Within the listing below, locate all lines containing the word "states". Copy each one.

PROVIDED MATERIAL »
------------
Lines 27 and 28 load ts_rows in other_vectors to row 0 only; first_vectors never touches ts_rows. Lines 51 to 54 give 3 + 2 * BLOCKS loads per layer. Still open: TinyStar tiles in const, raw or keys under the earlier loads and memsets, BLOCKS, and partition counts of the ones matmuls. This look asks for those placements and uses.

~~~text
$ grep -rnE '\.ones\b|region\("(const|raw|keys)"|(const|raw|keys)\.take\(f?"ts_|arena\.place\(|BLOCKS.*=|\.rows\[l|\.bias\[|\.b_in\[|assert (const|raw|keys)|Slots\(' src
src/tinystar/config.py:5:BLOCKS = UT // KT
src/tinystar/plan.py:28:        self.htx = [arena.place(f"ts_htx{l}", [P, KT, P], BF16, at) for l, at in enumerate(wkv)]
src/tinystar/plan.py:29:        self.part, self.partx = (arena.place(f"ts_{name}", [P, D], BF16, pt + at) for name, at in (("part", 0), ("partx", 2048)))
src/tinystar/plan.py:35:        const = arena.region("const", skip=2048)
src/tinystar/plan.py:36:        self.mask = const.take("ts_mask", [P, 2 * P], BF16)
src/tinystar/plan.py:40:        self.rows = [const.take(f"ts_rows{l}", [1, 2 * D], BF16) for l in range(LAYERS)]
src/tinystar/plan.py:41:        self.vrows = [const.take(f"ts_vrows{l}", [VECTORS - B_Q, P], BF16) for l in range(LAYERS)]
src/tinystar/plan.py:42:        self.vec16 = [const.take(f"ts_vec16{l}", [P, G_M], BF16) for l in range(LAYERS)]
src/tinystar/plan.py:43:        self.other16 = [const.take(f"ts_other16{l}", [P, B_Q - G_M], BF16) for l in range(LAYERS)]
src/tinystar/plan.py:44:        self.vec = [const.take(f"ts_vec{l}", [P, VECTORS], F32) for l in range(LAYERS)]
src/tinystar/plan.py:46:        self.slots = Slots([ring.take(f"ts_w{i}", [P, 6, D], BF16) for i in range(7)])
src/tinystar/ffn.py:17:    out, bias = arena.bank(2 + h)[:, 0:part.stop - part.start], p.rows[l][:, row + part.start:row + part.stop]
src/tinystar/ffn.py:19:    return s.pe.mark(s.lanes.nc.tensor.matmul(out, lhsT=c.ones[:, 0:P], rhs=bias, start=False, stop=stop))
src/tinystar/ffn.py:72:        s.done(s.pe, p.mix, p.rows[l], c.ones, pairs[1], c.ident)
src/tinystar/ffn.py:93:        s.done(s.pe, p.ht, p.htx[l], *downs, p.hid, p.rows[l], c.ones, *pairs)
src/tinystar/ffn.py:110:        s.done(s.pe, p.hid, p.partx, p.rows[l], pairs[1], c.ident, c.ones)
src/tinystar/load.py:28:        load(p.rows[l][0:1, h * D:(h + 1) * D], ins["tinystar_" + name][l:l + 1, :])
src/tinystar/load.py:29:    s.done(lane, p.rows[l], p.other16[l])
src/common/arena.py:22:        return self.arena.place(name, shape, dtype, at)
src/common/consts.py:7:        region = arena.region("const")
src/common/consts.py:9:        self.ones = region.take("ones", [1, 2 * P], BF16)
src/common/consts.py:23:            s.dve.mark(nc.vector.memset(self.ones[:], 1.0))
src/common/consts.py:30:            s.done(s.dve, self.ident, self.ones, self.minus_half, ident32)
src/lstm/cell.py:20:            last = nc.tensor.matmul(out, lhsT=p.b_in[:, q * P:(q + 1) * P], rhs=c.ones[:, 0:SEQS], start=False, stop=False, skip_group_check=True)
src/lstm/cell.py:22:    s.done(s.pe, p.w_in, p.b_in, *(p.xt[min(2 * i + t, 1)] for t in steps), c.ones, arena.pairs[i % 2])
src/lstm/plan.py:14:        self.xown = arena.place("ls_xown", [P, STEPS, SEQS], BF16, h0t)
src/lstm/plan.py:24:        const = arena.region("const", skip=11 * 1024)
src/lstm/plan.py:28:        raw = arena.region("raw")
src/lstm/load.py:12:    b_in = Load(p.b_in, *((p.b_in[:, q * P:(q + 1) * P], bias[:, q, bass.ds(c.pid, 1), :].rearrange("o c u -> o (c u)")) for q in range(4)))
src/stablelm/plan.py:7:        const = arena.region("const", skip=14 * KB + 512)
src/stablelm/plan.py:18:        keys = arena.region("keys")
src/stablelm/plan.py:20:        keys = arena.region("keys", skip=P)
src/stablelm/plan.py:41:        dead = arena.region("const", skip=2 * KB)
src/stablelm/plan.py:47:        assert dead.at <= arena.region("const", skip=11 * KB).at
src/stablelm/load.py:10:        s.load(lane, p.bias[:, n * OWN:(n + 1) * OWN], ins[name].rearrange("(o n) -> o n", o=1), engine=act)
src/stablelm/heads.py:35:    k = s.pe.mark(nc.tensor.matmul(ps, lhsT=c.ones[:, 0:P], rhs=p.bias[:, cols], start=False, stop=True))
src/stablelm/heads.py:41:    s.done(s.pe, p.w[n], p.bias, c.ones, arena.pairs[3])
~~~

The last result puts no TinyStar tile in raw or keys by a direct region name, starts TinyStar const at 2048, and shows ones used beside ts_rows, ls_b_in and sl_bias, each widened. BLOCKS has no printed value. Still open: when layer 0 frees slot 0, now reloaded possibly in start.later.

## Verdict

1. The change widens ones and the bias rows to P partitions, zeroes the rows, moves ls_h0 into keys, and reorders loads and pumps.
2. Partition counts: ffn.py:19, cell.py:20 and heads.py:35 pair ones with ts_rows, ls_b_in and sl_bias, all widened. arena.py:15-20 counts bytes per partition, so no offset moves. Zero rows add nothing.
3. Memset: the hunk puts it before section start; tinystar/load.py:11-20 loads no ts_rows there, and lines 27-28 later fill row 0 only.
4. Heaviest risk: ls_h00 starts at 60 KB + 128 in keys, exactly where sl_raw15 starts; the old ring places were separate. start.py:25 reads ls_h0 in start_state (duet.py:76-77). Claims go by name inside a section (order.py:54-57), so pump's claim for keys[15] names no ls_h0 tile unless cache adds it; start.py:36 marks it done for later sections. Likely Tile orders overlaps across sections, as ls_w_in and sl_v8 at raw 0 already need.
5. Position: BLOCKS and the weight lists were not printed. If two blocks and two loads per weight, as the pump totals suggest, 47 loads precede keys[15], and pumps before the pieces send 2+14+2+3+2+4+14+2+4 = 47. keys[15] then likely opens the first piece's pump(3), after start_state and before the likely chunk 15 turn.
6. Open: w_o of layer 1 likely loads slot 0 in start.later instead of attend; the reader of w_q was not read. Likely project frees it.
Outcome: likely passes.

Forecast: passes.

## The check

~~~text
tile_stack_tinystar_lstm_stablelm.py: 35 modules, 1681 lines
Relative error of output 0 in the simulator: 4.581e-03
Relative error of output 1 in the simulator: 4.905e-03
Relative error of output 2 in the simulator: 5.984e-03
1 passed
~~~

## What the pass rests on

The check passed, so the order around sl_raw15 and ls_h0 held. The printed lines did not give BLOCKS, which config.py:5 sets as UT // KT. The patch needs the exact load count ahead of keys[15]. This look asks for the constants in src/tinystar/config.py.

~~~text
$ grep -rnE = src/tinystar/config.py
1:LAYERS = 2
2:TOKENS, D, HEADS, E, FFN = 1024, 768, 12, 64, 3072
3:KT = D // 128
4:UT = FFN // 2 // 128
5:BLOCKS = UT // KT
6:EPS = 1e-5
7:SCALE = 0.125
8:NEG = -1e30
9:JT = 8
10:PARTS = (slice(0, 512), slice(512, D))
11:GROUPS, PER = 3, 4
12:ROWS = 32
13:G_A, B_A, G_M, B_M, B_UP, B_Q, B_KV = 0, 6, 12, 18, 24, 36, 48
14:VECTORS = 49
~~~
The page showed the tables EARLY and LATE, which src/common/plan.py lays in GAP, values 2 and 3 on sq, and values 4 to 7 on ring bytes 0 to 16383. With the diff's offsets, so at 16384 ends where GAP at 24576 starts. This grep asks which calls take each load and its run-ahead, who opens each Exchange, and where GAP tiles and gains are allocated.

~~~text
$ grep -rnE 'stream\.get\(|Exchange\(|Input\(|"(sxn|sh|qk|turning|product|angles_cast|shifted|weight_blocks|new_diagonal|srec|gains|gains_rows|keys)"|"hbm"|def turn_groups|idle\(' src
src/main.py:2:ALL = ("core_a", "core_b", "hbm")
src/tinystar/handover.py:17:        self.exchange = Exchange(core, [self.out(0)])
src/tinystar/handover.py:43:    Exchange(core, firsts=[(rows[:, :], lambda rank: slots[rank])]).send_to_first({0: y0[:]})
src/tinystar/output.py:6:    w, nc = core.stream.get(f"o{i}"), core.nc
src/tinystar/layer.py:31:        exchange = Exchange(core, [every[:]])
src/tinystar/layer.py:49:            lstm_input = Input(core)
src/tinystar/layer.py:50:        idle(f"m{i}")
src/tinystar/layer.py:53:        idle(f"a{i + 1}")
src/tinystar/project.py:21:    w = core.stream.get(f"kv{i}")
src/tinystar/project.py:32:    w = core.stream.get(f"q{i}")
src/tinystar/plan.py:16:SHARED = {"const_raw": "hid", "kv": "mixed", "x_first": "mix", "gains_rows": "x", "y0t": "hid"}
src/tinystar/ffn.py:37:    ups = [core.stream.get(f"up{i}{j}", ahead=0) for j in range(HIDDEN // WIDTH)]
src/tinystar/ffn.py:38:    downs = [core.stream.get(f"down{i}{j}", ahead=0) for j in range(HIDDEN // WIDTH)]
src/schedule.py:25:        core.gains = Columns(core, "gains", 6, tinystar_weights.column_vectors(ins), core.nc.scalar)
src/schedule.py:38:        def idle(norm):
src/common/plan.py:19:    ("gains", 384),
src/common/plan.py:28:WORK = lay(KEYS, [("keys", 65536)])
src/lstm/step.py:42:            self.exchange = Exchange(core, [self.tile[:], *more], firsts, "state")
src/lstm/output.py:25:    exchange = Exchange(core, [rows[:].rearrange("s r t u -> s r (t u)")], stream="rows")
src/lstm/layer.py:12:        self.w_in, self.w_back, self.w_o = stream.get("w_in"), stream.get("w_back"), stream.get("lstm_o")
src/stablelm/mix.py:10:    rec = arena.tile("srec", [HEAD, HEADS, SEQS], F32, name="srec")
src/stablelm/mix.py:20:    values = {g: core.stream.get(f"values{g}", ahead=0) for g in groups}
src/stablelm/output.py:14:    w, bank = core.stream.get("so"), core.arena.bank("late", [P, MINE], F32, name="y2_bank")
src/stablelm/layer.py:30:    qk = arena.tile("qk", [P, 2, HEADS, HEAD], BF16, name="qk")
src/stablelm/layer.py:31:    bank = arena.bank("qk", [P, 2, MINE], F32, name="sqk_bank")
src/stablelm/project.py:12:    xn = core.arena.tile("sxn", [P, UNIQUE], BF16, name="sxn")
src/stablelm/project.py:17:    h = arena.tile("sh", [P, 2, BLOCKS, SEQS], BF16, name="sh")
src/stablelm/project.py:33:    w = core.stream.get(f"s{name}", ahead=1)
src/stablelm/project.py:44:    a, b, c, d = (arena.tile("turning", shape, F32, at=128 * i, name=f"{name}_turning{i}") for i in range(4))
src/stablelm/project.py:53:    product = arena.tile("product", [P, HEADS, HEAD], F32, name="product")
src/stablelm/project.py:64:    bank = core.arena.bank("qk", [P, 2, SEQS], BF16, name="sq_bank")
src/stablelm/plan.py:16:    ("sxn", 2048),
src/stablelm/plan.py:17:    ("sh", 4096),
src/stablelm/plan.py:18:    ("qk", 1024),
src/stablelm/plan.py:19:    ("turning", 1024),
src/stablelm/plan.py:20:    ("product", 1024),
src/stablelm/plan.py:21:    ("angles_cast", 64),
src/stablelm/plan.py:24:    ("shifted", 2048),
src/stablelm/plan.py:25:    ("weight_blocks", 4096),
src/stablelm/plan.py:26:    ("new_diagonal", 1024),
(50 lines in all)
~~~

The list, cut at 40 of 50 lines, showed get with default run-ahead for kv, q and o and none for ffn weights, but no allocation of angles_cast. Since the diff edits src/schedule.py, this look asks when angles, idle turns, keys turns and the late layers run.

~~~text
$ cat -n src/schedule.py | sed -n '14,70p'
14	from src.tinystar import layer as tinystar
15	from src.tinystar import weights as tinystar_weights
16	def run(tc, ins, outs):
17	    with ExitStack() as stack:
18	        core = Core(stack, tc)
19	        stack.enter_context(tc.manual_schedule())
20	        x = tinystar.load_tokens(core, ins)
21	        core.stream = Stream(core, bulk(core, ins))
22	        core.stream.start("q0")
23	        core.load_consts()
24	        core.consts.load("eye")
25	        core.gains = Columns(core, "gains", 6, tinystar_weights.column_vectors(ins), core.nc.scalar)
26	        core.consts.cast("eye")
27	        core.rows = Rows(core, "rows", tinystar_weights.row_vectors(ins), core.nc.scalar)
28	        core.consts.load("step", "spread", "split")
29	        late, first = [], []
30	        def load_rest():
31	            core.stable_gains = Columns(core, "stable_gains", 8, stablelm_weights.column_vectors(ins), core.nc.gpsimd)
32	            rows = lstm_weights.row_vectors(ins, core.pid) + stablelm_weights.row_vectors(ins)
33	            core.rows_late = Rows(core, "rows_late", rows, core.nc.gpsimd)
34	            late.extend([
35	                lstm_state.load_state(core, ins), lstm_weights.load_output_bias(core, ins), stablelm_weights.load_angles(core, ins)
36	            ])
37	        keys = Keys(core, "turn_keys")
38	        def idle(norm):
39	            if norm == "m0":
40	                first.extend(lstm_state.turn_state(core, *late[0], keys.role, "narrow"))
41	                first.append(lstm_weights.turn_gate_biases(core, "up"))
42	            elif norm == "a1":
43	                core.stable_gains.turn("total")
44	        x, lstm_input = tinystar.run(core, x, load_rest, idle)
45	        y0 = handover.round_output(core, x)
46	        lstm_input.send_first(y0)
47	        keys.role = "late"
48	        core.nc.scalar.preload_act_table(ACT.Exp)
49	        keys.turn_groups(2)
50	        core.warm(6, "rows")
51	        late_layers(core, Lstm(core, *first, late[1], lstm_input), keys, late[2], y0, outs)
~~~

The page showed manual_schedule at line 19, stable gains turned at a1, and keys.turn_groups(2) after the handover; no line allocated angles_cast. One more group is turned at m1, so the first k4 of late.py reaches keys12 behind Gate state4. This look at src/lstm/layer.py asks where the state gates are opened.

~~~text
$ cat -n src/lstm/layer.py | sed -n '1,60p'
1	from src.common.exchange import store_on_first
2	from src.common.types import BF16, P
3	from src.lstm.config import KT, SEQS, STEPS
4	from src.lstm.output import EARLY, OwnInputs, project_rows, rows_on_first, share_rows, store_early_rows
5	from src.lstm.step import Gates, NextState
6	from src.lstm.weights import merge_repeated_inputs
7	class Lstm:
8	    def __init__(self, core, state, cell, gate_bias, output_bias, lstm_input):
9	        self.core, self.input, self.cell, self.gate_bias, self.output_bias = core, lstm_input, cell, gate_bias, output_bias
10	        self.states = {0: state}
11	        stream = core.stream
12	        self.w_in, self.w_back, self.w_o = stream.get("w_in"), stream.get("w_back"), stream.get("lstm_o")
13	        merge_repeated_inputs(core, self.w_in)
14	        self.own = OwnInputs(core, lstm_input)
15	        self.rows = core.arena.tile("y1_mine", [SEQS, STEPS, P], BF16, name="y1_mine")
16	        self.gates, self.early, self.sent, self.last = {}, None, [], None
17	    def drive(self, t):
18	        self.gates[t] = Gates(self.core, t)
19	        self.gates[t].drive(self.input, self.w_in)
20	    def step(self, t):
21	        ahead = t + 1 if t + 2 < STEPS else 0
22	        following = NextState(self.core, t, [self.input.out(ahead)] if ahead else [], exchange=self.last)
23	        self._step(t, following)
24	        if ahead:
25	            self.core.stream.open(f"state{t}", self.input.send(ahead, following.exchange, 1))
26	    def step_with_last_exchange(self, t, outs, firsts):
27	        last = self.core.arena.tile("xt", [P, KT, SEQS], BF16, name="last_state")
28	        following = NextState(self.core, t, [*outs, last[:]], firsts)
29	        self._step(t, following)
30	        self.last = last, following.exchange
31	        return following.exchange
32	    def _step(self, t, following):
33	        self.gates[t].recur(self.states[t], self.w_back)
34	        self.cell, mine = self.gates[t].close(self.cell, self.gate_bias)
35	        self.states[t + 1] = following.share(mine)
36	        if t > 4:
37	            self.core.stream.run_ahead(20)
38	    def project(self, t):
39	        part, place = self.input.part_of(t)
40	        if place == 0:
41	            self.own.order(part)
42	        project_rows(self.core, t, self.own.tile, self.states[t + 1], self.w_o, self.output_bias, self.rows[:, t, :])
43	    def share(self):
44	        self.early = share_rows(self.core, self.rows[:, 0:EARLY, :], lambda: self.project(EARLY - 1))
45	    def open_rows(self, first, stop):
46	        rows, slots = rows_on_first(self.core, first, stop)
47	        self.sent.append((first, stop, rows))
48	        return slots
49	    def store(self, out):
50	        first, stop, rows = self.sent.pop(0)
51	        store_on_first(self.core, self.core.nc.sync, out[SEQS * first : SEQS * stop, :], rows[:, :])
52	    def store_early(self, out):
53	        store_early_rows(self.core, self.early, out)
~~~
------------
RESULT OF THE TASK »
10	        self.states = {0: state}
33	        self.gates[t].recur(self.states[t], self.w_back)
35	        self.states[t + 1] = following.share(mine)
42	        project_rows(self.core, t, self.own.tile, self.states[t + 1], self.w_o, self.output_bias, self.rows[:, t, :])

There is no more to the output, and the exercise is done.